* [Exercise directions]: Reproduce verbatim the lines of the material below, starting at the line with "matmul; nothing accumulates." and ending at the line with "- Calls: in", both inclusive; skip the rest.

____ Records for this task

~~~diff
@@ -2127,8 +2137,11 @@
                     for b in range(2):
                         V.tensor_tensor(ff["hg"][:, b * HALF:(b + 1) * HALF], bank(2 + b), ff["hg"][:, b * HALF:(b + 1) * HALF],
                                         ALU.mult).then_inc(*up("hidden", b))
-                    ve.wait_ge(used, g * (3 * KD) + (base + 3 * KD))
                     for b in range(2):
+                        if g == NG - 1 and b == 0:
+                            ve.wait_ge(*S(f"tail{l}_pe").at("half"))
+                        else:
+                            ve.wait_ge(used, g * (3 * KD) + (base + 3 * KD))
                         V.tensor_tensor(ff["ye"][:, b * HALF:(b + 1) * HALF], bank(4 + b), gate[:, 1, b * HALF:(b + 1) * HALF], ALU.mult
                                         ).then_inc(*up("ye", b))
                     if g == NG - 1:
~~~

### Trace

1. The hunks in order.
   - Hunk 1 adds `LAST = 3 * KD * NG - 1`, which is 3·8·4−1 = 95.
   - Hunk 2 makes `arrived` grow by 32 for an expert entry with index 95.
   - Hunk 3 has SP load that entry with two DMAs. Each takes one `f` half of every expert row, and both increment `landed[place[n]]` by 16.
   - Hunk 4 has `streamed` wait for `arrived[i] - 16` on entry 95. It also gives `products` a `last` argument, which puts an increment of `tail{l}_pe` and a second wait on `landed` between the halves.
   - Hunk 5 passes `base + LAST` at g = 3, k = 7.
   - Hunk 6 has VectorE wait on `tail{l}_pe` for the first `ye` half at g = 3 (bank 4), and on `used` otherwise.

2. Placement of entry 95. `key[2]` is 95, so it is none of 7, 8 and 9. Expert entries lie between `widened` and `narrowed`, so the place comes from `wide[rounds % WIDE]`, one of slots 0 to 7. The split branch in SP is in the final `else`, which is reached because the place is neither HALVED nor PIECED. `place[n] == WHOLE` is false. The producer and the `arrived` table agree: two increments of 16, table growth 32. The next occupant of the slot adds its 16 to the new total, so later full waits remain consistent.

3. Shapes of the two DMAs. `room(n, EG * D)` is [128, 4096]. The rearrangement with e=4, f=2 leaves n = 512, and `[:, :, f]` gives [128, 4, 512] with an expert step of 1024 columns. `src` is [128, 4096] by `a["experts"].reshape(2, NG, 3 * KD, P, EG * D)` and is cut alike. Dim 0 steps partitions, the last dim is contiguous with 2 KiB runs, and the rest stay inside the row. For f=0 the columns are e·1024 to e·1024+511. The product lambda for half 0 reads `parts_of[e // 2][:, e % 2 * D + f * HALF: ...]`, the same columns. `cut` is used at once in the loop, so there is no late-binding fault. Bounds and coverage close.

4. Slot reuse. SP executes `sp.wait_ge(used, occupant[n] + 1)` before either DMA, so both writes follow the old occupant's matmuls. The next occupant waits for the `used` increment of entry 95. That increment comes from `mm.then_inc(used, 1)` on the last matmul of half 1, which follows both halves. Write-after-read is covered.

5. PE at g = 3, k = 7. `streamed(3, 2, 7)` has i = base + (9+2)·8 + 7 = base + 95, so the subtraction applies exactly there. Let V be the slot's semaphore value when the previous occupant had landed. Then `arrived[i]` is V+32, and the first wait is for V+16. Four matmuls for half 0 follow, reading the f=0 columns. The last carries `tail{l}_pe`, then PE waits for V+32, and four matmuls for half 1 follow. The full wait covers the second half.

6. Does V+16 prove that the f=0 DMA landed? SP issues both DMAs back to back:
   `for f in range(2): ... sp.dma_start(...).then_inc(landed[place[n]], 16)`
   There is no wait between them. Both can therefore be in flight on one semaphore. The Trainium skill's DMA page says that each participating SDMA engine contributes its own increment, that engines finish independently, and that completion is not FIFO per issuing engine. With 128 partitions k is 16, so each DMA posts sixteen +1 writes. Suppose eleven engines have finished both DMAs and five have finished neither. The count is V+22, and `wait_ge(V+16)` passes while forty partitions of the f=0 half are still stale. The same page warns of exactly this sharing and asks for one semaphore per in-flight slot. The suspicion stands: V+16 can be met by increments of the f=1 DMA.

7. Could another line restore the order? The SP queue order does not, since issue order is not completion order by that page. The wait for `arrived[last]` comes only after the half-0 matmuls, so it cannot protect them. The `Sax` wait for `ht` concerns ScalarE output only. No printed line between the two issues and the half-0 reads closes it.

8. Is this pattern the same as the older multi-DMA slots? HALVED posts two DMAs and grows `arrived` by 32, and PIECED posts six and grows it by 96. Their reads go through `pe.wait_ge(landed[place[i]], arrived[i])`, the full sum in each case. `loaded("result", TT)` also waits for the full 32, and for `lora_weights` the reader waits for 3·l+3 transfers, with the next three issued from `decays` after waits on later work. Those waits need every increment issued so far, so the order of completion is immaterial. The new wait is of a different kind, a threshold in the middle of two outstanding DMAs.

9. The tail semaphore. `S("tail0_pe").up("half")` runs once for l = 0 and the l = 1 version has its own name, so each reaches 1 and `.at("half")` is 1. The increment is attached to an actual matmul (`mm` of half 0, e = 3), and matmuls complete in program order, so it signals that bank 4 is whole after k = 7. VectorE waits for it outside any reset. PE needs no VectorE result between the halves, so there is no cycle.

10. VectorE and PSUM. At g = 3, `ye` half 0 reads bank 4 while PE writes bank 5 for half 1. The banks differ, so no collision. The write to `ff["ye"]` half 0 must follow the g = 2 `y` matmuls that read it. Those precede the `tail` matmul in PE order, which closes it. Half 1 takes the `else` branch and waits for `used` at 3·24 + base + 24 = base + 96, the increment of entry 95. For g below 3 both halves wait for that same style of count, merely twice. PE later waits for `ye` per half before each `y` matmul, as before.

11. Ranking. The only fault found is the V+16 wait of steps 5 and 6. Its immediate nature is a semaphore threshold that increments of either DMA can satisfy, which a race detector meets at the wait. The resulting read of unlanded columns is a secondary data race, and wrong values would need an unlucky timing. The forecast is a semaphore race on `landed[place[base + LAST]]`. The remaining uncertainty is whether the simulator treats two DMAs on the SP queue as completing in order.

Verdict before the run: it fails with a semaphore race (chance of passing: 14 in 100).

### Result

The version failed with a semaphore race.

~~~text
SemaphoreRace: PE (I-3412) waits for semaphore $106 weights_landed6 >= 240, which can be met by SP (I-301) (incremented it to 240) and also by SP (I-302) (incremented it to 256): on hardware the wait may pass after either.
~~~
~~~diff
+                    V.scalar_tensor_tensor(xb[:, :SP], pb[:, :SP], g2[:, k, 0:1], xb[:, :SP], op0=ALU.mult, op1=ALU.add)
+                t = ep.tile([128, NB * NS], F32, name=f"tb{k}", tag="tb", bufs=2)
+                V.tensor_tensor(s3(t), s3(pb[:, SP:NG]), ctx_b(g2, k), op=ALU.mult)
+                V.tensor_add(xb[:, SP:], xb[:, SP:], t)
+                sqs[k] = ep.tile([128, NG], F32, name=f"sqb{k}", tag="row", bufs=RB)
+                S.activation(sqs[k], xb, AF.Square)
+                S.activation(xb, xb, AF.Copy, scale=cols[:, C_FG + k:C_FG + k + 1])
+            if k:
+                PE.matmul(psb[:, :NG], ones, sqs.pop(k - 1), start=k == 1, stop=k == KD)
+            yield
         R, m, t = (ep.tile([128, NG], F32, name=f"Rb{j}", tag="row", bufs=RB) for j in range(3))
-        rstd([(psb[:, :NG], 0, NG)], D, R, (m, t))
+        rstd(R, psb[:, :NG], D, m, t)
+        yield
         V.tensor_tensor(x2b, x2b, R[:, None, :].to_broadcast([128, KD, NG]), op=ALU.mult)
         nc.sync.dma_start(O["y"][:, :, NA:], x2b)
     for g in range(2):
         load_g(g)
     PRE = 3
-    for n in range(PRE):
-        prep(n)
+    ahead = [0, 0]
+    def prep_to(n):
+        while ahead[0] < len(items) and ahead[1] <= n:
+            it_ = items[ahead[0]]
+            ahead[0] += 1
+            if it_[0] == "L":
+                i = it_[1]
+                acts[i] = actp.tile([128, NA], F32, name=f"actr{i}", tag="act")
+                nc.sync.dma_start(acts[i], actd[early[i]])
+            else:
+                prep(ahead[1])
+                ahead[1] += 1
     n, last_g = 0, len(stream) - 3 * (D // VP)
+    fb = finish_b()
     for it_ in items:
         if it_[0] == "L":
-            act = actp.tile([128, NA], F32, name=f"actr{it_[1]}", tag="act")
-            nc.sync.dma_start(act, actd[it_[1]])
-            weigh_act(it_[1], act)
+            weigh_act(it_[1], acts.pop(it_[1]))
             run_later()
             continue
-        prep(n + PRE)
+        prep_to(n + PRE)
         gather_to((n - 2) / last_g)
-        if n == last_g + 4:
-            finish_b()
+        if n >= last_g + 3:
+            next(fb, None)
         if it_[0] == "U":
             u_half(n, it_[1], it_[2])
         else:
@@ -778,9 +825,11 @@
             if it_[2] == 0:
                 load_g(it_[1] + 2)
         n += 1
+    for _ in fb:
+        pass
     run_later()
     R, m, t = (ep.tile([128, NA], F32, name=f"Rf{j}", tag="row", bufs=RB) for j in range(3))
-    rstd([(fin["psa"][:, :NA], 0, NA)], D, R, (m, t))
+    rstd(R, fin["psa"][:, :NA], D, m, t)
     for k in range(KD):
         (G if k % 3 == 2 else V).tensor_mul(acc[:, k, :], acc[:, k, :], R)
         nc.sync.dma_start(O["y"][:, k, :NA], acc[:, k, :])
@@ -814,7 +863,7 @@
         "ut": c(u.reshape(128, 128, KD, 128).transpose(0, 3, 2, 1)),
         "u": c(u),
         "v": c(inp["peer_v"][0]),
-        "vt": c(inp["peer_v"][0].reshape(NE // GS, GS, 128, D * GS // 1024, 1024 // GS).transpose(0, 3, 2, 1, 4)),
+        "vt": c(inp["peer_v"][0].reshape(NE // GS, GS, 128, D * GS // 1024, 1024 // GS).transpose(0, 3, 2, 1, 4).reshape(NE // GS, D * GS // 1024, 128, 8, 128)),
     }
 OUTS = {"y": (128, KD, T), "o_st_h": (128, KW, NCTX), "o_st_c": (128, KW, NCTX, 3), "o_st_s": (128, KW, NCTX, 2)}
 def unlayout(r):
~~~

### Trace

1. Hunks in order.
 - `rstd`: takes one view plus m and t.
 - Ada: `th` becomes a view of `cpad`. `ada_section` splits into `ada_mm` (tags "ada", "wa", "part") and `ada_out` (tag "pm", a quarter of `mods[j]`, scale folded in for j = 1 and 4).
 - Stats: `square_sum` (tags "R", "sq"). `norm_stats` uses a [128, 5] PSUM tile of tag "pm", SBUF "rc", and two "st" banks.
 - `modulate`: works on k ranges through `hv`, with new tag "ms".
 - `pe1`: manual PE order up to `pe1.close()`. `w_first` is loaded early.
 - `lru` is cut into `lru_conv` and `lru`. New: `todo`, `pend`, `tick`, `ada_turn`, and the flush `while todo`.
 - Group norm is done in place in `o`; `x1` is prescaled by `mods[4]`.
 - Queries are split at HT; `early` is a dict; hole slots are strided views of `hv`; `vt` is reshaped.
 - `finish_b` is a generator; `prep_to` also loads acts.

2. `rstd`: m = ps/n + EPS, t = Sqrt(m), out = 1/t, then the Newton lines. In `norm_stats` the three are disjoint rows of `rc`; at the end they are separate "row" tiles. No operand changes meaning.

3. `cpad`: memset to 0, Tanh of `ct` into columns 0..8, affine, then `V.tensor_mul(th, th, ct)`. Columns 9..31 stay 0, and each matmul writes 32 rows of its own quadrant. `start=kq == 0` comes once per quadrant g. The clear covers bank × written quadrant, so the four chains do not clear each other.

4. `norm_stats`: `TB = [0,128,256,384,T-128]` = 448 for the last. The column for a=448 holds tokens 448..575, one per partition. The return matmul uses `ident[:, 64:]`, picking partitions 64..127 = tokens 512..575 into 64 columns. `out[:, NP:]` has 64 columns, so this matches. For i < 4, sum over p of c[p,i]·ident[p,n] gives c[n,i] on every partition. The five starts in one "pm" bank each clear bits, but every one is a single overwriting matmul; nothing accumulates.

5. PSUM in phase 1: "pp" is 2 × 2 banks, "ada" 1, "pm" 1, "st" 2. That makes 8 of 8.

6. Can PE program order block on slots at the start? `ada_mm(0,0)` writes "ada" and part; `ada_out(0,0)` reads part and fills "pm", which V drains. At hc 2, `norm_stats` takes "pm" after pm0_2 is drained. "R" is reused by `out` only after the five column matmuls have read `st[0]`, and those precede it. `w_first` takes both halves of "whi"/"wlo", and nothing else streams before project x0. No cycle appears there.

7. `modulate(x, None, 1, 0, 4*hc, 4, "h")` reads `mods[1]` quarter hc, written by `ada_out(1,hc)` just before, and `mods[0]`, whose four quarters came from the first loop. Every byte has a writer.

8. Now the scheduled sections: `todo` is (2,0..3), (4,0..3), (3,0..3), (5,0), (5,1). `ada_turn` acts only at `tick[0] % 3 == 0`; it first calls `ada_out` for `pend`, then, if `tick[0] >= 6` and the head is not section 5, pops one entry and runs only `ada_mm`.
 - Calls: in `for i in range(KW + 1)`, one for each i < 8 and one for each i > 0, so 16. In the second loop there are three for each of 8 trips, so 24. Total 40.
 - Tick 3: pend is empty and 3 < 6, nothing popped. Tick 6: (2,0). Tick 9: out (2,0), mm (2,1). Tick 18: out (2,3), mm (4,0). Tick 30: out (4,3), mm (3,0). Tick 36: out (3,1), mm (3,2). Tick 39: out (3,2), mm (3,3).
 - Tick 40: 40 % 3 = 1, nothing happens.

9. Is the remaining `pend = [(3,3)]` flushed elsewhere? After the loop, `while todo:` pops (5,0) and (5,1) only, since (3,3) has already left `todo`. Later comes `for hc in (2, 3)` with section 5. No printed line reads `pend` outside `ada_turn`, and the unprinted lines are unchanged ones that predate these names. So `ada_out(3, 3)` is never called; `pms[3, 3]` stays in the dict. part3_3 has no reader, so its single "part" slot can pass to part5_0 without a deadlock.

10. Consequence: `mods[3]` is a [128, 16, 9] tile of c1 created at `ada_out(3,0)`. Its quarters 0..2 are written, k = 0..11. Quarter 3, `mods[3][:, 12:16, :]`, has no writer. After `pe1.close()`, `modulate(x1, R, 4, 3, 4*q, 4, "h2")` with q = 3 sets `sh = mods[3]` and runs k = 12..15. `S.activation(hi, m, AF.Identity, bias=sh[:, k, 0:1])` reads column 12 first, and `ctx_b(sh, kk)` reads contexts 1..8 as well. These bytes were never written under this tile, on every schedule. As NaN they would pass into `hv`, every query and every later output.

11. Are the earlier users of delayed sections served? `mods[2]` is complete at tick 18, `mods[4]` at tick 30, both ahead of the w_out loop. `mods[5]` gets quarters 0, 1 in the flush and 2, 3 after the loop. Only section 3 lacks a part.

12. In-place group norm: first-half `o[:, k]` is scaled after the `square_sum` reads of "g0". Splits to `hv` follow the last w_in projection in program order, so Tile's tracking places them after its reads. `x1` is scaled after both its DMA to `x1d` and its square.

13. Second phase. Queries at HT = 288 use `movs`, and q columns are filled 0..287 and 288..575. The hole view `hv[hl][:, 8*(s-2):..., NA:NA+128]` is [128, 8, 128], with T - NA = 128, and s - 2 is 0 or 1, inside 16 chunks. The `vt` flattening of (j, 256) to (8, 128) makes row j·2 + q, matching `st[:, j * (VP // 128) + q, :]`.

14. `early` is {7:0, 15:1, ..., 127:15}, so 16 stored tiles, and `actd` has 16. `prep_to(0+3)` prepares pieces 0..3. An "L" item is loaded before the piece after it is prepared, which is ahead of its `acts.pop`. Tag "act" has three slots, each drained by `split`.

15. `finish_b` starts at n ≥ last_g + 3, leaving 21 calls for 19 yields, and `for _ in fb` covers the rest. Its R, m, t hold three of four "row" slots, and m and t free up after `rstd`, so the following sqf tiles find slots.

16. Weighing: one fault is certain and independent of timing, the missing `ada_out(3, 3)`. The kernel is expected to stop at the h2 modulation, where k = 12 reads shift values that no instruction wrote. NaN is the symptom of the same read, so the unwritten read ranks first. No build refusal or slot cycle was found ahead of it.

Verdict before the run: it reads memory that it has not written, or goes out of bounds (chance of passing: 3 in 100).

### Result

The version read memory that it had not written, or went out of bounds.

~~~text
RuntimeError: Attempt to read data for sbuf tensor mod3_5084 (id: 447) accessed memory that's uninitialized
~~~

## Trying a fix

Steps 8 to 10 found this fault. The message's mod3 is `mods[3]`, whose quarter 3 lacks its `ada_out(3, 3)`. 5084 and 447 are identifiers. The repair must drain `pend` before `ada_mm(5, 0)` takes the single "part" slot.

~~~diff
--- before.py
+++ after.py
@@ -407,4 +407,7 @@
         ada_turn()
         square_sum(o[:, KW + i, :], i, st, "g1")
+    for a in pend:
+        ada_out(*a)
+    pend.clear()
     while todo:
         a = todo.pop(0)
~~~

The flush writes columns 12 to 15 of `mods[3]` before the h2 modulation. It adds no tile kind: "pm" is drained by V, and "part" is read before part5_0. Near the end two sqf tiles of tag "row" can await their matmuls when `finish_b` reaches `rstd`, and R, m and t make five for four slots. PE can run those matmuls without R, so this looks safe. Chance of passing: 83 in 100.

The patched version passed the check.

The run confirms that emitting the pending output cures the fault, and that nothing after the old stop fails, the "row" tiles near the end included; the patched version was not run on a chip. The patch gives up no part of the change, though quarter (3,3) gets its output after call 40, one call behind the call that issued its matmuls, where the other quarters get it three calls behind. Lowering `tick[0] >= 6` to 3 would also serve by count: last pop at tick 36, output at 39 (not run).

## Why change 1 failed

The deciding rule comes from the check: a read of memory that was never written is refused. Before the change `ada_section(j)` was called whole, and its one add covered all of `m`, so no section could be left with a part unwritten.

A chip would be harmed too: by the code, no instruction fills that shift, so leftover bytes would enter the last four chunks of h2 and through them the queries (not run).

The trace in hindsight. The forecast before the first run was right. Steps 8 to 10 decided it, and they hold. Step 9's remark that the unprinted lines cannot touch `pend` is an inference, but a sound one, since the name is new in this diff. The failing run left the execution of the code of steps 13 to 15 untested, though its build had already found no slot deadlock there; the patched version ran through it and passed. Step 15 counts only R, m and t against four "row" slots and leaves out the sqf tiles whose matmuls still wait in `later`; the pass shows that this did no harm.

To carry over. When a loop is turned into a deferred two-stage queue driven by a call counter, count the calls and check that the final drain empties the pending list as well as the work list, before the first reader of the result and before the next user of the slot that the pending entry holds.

________

* [Written response]:
4. `norm_stats`: `TB = [0,128,256,384,T-128]` = 448 for the last. The column for a=448 holds tokens 448..575, one per partition. The return matmul uses `ident[:, 64:]`, picking partitions 64..127 = tokens 512..575 into 64 columns. `out[:, NP:]` has 64 columns, so this matches. For i < 4, sum over p of c[p,i]·ident[p,n] gives c[n,i] on every partition. The five starts in one "pm" bank each clear bits, but every one is a single overwriting matmul; nothing accumulates.

5. PSUM in phase 1: "pp" is 2 × 2 banks, "ada" 1, "pm" 1, "st" 2. That makes 8 of 8.

6. Can PE program order block on slots at the start? `ada_mm(0,0)` writes "ada" and part; `ada_out(0,0)` reads part and fills "pm", which V drains. At hc 2, `norm_stats` takes "pm" after pm0_2 is drained. "R" is reused by `out` only after the five column matmuls have read `st[0]`, and those precede it. `w_first` takes both halves of "whi"/"wlo", and nothing else streams before project x0. No cycle appears there.

7. `modulate(x, None, 1, 0, 4*hc, 4, "h")` reads `mods[1]` quarter hc, written by `ada_out(1,hc)` just before, and `mods[0]`, whose four quarters came from the first loop. Every byte has a writer.

8. Now the scheduled sections: `todo` is (2,0..3), (4,0..3), (3,0..3), (5,0), (5,1). `ada_turn` acts only at `tick[0] % 3 == 0`; it first calls `ada_out` for `pend`, then, if `tick[0] >= 6` and the head is not section 5, pops one entry and runs only `ada_mm`.
 - Calls: in `for i in range(KW + 1)`, one for each i < 8 and one for each i > 0, so 16. In the second loop there are three for each of 8 trips, so 24. Total 40.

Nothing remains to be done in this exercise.